- _Work order_: Write out the following listing's lines from the one with "-1102,7 +1102,7 @@" to the one with "per semaphore, so", exactly, with both included and no others.

- _Provided records_:
━━━━
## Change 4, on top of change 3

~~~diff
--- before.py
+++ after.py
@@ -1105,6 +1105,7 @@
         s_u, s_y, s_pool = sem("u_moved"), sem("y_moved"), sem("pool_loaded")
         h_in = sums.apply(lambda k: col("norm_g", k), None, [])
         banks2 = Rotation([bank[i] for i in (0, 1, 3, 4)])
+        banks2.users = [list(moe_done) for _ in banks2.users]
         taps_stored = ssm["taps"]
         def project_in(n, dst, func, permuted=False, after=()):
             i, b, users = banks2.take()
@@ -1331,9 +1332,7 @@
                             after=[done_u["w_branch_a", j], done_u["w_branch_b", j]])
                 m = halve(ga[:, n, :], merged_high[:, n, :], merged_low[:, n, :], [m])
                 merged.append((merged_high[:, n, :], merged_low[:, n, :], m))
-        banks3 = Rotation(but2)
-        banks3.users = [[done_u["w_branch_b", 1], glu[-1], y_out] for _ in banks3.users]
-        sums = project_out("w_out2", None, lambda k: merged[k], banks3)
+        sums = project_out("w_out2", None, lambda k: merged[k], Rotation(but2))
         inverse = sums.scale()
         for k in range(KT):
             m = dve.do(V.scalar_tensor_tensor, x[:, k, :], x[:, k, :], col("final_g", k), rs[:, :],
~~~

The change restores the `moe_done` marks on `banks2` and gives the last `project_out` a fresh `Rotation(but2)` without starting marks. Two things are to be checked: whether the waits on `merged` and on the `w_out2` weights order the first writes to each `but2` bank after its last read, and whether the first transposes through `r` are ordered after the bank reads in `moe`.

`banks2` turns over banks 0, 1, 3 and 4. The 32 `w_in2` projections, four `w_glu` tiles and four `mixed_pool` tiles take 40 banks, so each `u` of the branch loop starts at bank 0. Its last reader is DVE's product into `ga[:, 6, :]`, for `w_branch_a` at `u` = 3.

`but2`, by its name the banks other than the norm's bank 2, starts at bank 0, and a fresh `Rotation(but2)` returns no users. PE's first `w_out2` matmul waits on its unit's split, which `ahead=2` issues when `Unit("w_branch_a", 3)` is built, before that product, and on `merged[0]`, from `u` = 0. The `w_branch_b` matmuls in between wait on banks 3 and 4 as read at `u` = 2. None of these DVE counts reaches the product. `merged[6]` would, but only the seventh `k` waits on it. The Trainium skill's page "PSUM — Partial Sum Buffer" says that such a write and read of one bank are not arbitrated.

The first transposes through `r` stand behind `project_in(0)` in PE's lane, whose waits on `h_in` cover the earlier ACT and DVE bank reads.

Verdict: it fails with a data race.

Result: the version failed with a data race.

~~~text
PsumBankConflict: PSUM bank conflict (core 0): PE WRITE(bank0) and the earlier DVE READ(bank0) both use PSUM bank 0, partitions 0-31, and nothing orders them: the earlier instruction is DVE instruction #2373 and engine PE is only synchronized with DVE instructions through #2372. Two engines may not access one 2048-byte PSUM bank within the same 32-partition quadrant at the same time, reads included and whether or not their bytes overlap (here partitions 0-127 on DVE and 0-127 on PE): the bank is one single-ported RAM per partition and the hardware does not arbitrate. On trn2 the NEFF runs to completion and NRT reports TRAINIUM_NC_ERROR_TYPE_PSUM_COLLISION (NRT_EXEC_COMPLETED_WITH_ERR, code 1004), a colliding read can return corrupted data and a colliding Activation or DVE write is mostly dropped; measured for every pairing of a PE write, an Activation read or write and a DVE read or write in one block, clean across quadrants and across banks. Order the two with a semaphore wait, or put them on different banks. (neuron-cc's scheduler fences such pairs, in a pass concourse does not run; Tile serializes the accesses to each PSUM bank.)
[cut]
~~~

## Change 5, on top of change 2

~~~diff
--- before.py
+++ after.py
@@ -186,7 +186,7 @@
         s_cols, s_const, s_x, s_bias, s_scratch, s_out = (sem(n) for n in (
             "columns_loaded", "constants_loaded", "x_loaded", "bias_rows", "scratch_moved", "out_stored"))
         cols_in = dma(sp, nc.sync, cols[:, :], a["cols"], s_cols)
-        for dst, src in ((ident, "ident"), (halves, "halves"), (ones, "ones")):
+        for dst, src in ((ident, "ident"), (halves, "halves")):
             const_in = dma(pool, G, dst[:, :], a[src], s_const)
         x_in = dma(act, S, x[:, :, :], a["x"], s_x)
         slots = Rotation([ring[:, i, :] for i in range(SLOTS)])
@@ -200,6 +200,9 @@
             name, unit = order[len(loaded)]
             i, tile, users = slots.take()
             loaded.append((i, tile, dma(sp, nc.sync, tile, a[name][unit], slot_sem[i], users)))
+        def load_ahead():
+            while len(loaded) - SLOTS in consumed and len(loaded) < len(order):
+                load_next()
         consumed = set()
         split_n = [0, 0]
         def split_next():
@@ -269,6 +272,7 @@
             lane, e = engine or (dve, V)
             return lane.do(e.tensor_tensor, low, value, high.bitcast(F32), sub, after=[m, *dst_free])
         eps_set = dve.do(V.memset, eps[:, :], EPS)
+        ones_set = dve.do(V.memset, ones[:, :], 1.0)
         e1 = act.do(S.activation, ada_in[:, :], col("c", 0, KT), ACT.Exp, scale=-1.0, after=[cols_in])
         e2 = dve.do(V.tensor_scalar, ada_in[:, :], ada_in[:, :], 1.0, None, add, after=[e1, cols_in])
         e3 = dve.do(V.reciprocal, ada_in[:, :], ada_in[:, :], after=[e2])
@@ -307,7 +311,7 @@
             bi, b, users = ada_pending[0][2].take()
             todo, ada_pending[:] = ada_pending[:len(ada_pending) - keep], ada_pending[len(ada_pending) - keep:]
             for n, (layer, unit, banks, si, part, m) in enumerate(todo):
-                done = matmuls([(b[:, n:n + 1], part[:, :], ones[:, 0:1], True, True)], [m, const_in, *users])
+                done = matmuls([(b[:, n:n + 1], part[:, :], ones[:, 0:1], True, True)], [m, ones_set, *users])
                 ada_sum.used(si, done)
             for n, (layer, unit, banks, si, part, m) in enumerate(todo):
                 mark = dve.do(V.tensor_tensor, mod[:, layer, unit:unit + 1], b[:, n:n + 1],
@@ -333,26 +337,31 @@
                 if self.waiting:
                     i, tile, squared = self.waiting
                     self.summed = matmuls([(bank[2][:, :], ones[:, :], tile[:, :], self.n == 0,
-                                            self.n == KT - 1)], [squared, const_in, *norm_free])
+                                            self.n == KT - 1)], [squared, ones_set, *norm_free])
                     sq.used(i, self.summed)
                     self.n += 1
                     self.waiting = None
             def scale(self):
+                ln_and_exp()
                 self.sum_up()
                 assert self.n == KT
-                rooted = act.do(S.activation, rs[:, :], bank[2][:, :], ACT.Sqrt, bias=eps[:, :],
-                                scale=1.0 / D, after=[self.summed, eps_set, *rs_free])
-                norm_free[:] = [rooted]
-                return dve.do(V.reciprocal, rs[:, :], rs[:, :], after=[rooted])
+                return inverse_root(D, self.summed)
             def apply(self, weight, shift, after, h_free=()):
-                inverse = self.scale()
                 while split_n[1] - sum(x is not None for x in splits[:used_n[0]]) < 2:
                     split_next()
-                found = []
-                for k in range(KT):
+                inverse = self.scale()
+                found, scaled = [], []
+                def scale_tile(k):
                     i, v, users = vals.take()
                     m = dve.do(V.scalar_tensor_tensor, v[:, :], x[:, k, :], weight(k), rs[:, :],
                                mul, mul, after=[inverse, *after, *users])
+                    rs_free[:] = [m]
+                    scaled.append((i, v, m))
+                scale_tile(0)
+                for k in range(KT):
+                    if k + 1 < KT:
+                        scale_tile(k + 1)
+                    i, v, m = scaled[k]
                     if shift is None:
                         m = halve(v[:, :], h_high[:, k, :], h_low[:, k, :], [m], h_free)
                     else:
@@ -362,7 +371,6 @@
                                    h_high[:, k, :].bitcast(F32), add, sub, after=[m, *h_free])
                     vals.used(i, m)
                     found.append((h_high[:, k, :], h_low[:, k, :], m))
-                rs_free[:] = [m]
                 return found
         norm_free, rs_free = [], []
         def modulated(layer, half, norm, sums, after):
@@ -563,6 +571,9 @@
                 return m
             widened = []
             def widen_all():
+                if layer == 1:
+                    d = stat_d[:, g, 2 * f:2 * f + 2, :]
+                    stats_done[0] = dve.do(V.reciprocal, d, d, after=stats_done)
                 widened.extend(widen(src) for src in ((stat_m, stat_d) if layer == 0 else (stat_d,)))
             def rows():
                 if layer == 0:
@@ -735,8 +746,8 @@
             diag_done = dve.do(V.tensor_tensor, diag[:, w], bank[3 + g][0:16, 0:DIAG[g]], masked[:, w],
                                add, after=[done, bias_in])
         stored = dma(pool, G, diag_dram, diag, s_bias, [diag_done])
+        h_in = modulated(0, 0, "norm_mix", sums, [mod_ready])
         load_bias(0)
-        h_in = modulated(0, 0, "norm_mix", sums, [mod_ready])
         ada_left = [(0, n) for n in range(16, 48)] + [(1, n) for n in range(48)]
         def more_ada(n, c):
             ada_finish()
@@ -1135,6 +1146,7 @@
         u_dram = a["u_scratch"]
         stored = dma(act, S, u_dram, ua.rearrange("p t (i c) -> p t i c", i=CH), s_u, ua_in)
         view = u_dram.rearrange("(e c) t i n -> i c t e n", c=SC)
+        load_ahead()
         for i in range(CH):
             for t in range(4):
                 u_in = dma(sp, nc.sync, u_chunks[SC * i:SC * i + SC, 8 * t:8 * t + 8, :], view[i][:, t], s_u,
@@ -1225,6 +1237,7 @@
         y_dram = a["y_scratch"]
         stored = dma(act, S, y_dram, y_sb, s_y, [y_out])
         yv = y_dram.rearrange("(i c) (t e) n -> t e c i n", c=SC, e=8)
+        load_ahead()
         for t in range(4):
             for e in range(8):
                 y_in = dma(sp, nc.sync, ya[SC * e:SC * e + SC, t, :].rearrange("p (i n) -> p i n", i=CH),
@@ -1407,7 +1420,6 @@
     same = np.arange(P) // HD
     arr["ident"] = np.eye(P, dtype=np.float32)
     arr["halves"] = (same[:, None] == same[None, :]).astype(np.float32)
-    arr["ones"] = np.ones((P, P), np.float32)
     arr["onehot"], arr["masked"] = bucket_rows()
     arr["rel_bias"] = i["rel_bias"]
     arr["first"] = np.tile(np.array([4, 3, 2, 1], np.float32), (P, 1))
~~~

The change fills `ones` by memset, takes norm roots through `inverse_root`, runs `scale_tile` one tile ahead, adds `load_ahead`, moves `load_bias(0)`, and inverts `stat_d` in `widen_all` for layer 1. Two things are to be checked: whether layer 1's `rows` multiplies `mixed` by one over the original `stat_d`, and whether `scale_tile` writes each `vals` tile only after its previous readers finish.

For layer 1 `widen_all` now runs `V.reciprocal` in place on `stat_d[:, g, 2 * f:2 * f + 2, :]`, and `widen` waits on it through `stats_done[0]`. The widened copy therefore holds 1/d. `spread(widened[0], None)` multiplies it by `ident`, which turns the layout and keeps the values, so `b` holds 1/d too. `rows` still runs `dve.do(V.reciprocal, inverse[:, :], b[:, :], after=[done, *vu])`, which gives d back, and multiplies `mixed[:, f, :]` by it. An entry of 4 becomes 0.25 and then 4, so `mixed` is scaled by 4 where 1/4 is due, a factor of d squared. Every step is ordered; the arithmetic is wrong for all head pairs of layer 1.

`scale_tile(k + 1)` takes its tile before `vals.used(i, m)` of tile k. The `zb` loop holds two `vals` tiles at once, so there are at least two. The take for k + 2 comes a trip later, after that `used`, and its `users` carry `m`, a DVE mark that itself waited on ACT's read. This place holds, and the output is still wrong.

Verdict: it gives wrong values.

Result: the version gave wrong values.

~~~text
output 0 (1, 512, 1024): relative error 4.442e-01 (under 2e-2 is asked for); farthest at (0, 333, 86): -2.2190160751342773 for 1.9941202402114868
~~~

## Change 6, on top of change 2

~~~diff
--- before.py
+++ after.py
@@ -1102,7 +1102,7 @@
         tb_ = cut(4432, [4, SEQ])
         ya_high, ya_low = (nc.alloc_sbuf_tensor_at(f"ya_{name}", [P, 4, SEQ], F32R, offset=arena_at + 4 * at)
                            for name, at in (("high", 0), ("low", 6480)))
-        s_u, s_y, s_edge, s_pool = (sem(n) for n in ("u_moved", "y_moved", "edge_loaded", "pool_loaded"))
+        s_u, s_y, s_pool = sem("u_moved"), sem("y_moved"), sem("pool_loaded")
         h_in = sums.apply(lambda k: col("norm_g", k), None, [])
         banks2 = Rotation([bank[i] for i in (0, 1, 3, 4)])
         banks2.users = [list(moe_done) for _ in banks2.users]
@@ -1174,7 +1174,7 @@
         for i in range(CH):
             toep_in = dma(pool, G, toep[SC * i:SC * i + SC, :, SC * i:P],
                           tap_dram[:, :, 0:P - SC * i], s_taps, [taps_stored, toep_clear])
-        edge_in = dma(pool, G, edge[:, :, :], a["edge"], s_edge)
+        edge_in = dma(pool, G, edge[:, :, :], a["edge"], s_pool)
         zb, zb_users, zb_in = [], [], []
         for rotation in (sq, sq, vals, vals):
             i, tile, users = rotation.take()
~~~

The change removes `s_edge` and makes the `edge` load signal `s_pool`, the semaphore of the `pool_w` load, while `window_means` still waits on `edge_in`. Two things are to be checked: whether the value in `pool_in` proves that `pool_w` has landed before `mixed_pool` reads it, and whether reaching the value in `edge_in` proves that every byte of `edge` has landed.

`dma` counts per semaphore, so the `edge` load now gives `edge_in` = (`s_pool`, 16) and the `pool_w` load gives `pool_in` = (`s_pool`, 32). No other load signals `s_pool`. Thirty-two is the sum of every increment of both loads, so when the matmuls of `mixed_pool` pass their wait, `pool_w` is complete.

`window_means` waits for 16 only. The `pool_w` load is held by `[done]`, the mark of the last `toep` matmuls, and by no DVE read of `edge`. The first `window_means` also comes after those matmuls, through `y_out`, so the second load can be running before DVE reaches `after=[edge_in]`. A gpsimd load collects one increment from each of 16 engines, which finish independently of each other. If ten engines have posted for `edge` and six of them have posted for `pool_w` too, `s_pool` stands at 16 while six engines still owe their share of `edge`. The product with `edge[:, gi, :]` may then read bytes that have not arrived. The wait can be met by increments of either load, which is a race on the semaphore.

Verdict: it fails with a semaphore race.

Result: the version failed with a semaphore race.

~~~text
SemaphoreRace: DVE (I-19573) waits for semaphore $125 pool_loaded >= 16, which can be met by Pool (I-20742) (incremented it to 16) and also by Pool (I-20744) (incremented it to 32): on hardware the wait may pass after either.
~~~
━━━━
- _Response area_:
@@ -1102,7 +1102,7 @@
         tb_ = cut(4432, [4, SEQ])
         ya_high, ya_low = (nc.alloc_sbuf_tensor_at(f"ya_{name}", [P, 4, SEQ], F32R, offset=arena_at + 4 * at)
                            for name, at in (("high", 0), ("low", 6480)))
-        s_u, s_y, s_edge, s_pool = (sem(n) for n in ("u_moved", "y_moved", "edge_loaded", "pool_loaded"))
+        s_u, s_y, s_pool = sem("u_moved"), sem("y_moved"), sem("pool_loaded")
         h_in = sums.apply(lambda k: col("norm_g", k), None, [])
         banks2 = Rotation([bank[i] for i in (0, 1, 3, 4)])
         banks2.users = [list(moe_done) for _ in banks2.users]
@@ -1174,7 +1174,7 @@
         for i in range(CH):
             toep_in = dma(pool, G, toep[SC * i:SC * i + SC, :, SC * i:P],
                           tap_dram[:, :, 0:P - SC * i], s_taps, [taps_stored, toep_clear])
-        edge_in = dma(pool, G, edge[:, :, :], a["edge"], s_edge)
+        edge_in = dma(pool, G, edge[:, :, :], a["edge"], s_pool)
         zb, zb_users, zb_in = [], [], []
         for rotation in (sq, sq, vals, vals):
             i, tile, users = rotation.take()
~~~

The change removes `s_edge` and makes the `edge` load signal `s_pool`, the semaphore of the `pool_w` load, while `window_means` still waits on `edge_in`. Two things are to be checked: whether the value in `pool_in` proves that `pool_w` has landed before `mixed_pool` reads it, and whether reaching the value in `edge_in` proves that every byte of `edge` has landed.

`dma` counts per semaphore, so the `edge` load now gives `edge_in` = (`s_pool`, 16) and the `pool_w` load gives `pool_in` = (`s_pool`, 32). No other load signals `s_pool`. Thirty-two is the sum of every increment of both loads, so when the matmuls of `mixed_pool` pass their wait, `pool_w` is complete.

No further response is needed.